TASK DETAILS:
Every line of the entries with the word "False" in it should be shown.

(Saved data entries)
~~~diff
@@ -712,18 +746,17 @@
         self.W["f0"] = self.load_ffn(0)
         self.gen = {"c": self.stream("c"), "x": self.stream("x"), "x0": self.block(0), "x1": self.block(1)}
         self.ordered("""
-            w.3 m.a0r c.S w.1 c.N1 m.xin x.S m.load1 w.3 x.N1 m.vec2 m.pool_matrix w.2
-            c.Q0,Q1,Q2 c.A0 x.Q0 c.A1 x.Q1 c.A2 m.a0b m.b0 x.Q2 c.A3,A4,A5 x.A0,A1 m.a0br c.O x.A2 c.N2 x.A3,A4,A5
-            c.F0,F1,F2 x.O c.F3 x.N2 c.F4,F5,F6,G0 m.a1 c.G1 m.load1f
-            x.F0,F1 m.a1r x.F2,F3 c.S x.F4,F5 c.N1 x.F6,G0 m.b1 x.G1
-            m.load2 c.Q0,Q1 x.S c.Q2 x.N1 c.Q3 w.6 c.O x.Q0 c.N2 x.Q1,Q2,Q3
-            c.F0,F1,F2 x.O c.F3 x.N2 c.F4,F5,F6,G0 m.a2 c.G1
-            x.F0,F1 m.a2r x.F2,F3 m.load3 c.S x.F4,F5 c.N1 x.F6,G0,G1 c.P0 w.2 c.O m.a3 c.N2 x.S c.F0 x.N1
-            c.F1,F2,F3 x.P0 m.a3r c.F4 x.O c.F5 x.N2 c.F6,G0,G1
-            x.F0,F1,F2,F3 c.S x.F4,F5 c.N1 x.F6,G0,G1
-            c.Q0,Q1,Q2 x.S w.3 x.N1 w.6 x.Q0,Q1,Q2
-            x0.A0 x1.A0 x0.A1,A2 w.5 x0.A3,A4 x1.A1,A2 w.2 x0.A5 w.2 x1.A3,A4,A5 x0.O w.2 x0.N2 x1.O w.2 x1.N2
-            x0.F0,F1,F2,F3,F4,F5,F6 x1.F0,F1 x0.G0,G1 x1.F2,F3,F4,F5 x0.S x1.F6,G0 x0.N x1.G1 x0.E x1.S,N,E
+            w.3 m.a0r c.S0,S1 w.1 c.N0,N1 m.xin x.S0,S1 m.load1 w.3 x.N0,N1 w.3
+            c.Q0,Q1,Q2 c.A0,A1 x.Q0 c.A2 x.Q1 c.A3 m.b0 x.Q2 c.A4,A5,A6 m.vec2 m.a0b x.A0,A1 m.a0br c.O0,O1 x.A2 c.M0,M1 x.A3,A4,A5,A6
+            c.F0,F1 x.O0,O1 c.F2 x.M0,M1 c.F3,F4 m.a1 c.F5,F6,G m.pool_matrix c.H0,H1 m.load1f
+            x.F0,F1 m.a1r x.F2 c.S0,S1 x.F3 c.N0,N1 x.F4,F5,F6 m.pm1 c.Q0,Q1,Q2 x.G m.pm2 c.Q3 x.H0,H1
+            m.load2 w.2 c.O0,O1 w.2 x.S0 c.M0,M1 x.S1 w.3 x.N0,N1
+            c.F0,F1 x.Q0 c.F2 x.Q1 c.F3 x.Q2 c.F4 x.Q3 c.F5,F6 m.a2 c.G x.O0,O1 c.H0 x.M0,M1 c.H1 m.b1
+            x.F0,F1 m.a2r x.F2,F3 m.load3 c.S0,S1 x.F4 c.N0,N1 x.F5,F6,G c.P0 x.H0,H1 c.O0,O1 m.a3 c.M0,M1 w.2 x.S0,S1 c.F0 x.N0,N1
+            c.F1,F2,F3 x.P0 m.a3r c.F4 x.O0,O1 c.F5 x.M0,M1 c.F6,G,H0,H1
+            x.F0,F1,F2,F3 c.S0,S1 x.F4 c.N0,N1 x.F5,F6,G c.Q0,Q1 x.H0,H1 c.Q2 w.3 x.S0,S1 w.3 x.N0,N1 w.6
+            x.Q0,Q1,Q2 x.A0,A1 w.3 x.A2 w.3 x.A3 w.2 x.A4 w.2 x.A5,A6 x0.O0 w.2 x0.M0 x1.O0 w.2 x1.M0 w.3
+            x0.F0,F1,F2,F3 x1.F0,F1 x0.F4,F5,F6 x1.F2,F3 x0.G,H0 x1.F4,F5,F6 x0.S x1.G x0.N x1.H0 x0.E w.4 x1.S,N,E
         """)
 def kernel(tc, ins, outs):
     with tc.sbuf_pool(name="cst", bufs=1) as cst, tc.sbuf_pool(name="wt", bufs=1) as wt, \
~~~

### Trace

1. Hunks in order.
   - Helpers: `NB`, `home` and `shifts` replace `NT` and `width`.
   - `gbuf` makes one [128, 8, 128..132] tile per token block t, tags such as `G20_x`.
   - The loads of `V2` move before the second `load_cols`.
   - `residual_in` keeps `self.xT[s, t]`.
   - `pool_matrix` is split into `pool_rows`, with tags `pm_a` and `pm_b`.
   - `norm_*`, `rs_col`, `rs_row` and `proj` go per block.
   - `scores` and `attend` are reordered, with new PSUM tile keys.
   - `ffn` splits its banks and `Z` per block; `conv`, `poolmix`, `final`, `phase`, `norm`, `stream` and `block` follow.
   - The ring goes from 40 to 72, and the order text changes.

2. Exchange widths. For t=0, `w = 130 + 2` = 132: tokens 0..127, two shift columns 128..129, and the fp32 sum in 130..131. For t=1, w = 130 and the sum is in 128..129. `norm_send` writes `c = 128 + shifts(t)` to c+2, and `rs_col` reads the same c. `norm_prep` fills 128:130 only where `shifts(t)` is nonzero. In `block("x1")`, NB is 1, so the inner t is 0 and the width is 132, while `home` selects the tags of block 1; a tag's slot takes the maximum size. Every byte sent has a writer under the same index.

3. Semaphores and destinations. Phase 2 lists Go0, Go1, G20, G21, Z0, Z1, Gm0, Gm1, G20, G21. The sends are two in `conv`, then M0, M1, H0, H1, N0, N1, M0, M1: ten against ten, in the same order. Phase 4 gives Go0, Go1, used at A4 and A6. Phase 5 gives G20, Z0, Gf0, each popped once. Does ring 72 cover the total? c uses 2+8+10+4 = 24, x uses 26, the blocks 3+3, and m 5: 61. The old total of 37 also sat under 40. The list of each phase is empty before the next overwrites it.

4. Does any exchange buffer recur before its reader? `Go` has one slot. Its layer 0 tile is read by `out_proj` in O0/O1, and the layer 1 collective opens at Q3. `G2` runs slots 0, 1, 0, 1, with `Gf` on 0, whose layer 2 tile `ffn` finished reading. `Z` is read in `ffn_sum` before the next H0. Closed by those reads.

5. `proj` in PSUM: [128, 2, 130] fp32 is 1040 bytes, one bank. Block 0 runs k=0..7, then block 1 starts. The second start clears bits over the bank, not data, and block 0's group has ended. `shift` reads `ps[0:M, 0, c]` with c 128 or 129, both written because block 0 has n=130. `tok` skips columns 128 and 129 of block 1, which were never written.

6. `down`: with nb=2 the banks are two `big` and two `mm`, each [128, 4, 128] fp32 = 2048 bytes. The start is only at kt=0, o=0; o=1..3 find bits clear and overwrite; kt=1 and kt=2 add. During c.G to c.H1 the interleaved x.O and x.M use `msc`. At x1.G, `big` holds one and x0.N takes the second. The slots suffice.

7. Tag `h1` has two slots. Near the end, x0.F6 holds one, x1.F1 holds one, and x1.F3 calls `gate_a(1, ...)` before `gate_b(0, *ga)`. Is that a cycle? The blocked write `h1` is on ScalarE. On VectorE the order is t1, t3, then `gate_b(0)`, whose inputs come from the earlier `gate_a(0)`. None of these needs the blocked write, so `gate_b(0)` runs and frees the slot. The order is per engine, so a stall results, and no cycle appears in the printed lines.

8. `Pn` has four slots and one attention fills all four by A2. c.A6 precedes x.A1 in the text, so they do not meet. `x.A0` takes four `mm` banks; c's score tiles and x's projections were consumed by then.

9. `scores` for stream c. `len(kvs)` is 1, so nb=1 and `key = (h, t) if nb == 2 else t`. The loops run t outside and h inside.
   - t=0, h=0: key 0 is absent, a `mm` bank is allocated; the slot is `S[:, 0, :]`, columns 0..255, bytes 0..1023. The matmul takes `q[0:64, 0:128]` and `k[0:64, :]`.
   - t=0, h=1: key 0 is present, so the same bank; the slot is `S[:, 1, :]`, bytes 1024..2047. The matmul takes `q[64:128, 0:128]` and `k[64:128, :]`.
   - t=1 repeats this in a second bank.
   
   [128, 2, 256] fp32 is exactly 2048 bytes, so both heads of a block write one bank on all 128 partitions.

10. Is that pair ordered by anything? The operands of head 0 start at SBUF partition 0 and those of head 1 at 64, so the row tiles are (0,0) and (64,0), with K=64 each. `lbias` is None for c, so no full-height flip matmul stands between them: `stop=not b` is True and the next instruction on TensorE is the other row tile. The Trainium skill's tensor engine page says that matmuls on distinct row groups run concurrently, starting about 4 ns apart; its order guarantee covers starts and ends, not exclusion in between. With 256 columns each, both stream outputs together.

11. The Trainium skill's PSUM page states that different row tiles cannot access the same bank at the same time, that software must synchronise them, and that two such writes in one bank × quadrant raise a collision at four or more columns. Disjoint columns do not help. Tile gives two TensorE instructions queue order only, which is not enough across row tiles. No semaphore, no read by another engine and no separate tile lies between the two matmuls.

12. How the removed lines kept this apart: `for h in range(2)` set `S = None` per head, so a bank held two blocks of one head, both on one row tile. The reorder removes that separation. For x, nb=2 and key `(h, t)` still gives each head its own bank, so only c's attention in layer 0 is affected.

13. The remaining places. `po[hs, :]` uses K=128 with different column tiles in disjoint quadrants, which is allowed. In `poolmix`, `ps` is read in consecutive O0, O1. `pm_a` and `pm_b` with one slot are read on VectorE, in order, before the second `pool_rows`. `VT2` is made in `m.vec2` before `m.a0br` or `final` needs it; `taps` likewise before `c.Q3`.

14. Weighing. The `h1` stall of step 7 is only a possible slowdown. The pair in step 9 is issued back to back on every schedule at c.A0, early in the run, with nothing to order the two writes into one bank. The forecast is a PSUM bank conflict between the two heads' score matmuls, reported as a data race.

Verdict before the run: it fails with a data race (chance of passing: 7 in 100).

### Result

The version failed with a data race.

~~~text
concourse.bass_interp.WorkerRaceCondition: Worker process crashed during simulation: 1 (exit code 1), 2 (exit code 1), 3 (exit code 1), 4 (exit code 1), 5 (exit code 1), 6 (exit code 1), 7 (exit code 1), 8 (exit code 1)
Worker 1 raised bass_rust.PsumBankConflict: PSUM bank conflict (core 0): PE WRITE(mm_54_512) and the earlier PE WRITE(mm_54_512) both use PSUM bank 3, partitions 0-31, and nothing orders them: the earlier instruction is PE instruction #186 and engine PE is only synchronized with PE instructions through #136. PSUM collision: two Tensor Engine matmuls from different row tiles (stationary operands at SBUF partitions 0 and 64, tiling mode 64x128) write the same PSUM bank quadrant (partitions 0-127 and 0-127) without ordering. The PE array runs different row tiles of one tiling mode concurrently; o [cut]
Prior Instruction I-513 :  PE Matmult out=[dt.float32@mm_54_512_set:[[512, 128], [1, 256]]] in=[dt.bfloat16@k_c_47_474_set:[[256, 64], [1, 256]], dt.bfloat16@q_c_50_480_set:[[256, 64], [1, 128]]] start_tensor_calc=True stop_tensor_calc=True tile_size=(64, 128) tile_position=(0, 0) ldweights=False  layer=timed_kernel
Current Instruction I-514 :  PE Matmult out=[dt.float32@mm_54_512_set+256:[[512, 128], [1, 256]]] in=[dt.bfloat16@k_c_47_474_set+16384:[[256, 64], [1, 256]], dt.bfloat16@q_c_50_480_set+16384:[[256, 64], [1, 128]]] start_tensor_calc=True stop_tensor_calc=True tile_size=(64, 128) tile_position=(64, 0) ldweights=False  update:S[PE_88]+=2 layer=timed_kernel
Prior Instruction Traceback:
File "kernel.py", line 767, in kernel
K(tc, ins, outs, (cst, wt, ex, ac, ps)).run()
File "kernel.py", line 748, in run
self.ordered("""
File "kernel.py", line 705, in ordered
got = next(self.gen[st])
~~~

RESPONSE TO THE TASK:
Prior Instruction I-513 :  PE Matmult out=[dt.float32@mm_54_512_set:[[512, 128], [1, 256]]] in=[dt.bfloat16@k_c_47_474_set:[[256, 64], [1, 256]], dt.bfloat16@q_c_50_480_set:[[256, 64], [1, 128]]] start_tensor_calc=True stop_tensor_calc=True tile_size=(64, 128) tile_position=(0, 0) ldweights=False  layer=timed_kernel
Current Instruction I-514 :  PE Matmult out=[dt.float32@mm_54_512_set+256:[[512, 128], [1, 256]]] in=[dt.bfloat16@k_c_47_474_set+16384:[[256, 64], [1, 256]], dt.bfloat16@q_c_50_480_set+16384:[[256, 64], [1, 128]]] start_tensor_calc=True stop_tensor_calc=True tile_size=(64, 128) tile_position=(64, 0) ldweights=False  update:S[PE_88]+=2 layer=timed_kernel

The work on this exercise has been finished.